| TASK STATEMENT |
The word "dsts" occurs in some of the lines below; copy each of those lines.
Top of DATA FOR ANALYSIS
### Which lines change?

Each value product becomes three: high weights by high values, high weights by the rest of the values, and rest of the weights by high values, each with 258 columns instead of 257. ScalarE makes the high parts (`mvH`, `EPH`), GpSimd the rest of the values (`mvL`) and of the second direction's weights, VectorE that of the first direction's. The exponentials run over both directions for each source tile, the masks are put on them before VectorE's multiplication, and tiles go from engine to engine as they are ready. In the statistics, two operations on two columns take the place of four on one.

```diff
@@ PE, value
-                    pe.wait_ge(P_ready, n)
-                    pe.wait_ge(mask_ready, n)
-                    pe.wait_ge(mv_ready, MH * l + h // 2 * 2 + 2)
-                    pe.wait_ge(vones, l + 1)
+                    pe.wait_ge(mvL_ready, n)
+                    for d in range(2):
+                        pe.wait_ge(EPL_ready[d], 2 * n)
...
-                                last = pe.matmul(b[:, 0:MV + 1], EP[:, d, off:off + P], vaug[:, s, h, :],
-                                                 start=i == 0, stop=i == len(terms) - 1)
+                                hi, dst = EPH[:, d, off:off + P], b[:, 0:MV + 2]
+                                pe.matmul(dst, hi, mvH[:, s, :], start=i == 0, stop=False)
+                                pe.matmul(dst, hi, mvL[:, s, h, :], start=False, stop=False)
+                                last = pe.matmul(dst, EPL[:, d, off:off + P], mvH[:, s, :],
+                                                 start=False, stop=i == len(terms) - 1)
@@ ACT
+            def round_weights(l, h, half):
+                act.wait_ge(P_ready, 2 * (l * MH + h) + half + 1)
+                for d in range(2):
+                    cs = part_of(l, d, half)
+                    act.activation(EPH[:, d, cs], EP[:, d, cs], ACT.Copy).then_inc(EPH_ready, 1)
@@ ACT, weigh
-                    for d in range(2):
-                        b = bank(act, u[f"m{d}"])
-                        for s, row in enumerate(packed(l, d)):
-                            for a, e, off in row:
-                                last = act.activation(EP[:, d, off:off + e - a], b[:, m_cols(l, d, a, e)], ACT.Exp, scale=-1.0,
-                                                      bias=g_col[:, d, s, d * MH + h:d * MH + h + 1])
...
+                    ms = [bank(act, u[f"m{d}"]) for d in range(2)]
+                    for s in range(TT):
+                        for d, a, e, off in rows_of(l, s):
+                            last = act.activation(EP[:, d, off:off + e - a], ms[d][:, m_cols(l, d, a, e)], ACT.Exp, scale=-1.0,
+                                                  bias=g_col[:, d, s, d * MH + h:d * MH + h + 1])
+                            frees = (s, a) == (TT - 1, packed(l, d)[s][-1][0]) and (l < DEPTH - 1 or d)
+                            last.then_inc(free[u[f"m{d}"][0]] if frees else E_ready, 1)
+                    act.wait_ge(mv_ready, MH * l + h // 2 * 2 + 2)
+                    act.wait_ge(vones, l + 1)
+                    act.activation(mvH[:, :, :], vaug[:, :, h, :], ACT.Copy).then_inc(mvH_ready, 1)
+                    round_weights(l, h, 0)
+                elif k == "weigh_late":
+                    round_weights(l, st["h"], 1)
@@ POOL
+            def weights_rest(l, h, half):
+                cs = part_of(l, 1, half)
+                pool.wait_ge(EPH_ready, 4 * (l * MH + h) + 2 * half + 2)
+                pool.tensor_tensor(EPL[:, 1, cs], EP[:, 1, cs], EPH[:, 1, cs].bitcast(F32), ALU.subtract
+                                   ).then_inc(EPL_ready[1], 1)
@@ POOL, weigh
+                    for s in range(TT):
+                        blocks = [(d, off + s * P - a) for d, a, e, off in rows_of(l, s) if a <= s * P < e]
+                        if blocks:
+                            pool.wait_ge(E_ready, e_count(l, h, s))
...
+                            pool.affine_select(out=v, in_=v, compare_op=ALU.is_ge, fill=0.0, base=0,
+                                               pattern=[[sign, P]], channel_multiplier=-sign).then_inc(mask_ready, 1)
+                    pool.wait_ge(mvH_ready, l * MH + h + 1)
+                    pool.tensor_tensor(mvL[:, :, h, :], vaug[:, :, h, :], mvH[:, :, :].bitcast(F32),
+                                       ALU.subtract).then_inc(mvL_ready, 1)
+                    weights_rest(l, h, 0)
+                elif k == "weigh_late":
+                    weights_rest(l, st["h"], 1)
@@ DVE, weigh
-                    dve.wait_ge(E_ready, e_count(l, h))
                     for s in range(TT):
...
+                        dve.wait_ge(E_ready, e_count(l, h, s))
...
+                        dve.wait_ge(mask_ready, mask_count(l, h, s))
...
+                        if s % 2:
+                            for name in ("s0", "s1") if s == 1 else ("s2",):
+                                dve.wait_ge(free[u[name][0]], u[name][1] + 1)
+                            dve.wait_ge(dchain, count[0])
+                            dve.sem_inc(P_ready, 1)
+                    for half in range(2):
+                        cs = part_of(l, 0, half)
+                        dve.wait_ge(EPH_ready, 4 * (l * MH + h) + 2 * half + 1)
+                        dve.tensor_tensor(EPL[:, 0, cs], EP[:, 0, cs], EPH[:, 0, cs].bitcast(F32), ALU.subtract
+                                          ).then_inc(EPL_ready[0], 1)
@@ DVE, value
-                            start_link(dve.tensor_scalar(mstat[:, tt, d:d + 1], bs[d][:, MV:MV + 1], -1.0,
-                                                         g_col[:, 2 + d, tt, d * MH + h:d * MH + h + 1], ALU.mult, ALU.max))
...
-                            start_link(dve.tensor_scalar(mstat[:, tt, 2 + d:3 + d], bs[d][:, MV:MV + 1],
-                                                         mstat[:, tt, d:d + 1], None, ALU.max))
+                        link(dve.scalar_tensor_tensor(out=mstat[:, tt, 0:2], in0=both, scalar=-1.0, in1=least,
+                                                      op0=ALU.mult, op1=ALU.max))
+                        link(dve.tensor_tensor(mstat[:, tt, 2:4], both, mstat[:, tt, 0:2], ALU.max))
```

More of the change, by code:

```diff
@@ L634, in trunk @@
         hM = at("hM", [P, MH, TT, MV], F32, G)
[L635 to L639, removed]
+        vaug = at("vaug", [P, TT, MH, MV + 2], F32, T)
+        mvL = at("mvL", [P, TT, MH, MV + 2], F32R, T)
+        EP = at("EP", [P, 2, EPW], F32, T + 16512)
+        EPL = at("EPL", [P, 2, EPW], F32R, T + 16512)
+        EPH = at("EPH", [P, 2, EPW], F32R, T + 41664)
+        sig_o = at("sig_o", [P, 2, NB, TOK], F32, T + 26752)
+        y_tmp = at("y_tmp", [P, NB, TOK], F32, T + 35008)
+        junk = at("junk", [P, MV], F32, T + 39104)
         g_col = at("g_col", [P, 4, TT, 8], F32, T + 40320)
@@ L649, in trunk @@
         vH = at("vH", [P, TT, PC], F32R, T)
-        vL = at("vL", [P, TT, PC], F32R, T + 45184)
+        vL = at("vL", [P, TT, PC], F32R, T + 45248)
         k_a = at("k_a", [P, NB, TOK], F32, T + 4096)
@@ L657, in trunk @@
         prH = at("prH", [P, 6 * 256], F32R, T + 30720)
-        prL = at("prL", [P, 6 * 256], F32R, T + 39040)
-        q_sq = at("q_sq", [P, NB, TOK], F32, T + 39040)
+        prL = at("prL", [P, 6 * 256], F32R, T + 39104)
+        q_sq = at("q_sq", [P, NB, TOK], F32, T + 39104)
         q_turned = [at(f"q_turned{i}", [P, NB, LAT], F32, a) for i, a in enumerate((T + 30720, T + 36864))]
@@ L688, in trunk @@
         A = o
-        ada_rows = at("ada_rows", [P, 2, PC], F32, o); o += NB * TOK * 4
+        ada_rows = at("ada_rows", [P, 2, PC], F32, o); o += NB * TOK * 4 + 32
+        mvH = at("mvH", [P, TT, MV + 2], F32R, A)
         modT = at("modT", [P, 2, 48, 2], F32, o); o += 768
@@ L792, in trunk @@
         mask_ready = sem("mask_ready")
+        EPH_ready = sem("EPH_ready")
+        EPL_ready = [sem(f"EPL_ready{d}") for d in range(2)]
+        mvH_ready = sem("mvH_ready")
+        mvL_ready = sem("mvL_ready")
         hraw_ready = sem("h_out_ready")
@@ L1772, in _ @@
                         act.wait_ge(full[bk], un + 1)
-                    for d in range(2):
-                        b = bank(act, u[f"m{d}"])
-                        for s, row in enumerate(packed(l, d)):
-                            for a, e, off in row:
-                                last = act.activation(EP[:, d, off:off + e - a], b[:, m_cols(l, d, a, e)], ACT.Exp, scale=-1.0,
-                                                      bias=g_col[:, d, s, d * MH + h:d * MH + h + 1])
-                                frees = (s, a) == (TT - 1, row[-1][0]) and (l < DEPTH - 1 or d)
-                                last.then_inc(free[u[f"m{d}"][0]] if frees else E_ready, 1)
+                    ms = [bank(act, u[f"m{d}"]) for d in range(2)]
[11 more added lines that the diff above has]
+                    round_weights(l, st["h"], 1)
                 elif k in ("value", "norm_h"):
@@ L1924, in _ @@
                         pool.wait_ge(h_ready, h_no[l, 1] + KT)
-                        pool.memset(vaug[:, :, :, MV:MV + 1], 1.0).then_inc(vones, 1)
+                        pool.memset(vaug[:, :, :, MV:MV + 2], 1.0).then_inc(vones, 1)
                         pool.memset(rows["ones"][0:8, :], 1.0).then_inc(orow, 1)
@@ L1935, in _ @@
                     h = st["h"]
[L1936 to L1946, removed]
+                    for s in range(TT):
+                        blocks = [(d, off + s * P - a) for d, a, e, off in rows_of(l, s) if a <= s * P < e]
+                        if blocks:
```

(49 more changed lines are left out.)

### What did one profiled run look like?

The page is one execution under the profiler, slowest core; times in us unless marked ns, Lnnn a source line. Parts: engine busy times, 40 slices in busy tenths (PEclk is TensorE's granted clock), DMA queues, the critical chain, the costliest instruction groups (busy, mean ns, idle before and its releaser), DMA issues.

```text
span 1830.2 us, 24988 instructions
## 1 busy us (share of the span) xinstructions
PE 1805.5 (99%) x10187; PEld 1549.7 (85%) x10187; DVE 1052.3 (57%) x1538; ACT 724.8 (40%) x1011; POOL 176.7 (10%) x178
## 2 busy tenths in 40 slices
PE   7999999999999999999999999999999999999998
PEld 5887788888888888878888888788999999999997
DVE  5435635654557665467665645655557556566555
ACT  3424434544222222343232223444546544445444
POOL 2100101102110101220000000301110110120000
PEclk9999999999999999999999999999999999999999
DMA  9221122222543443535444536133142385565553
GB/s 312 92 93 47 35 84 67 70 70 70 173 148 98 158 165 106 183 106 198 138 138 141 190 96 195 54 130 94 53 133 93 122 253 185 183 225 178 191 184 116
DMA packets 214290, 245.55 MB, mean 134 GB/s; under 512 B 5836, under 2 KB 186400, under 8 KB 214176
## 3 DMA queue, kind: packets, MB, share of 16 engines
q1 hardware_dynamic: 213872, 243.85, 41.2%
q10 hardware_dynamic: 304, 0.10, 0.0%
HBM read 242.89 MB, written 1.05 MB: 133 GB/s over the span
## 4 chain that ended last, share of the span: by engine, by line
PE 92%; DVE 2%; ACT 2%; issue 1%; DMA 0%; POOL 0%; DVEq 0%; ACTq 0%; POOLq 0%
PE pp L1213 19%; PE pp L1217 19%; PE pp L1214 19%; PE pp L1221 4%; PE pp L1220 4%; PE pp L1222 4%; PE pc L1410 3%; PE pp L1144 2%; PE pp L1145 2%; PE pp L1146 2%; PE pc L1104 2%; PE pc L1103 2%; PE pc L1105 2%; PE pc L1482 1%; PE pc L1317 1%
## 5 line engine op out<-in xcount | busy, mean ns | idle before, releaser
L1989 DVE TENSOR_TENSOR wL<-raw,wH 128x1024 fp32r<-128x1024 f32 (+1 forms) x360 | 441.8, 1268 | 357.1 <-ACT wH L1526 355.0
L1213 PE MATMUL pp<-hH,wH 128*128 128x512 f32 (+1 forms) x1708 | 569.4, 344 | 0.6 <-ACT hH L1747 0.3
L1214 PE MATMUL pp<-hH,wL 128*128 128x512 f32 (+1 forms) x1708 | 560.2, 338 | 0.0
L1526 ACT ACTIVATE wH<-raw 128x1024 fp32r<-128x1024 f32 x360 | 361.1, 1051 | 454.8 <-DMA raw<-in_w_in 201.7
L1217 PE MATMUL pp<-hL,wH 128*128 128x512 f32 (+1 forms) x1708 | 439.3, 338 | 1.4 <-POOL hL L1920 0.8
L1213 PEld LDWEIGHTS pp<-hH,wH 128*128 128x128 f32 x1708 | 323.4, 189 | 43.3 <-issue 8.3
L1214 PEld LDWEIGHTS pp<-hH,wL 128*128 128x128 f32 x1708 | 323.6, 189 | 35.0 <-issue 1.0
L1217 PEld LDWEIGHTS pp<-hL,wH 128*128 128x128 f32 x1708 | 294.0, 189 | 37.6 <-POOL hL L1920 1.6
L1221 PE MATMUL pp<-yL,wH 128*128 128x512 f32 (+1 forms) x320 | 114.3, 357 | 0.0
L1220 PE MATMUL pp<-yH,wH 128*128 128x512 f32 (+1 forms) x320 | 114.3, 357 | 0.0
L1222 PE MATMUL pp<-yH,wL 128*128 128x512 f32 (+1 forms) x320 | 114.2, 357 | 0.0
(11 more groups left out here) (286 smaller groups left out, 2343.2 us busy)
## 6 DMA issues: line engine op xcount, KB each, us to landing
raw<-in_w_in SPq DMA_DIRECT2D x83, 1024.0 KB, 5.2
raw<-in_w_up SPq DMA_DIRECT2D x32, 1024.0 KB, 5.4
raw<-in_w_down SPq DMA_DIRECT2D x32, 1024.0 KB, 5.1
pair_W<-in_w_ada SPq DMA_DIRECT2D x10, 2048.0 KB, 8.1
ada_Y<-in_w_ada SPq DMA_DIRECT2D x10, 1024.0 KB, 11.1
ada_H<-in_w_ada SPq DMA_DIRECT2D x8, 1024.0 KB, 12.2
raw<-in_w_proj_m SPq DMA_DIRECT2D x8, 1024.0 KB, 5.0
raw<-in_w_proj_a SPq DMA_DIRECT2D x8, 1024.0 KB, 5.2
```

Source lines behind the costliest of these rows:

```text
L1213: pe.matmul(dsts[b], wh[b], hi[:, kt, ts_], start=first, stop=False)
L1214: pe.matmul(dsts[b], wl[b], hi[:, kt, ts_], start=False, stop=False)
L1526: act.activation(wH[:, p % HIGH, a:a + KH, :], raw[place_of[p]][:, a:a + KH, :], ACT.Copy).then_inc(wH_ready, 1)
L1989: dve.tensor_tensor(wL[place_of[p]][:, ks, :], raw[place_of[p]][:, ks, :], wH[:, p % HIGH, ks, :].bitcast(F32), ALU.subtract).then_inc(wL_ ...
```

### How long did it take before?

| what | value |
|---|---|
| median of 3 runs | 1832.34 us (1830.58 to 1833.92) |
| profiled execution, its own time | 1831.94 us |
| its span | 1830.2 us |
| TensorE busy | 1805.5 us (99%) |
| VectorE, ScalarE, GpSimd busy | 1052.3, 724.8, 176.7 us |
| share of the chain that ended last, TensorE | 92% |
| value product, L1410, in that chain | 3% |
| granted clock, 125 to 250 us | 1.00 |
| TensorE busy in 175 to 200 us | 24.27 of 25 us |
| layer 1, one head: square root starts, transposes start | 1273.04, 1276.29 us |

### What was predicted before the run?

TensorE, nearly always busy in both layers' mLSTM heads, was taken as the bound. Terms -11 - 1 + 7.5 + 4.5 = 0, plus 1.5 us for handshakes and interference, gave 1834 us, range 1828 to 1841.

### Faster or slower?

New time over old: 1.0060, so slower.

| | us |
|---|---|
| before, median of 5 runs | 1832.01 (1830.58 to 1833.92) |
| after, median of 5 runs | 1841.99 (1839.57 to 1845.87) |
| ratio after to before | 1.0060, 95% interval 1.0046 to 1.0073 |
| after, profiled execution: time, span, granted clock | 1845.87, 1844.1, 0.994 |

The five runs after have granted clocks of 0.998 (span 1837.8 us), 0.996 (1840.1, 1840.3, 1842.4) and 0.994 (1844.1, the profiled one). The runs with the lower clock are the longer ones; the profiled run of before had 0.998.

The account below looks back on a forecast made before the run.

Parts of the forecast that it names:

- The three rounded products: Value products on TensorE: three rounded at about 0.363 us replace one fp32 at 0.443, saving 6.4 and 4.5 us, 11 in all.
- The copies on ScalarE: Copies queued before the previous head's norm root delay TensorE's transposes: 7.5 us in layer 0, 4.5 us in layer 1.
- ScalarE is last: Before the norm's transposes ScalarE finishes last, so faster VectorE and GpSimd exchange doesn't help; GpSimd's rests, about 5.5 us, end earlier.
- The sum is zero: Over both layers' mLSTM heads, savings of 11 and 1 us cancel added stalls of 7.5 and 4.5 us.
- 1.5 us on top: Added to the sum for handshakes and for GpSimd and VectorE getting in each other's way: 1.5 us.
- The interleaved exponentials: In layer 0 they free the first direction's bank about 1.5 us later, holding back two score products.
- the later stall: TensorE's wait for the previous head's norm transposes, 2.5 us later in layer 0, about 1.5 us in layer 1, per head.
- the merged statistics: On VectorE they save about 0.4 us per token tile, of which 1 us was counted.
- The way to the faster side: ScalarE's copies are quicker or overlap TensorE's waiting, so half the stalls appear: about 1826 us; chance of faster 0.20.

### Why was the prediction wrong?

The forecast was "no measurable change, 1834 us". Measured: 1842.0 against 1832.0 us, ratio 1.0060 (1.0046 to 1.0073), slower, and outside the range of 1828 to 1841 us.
Bottom of DATA FOR ANALYSIS
| TASK RESULT |
L1213: pe.matmul(dsts[b], wh[b], hi[:, kt, ts_], start=first, stop=False)
L1214: pe.matmul(dsts[b], wl[b], hi[:, kt, ts_], start=False, stop=False)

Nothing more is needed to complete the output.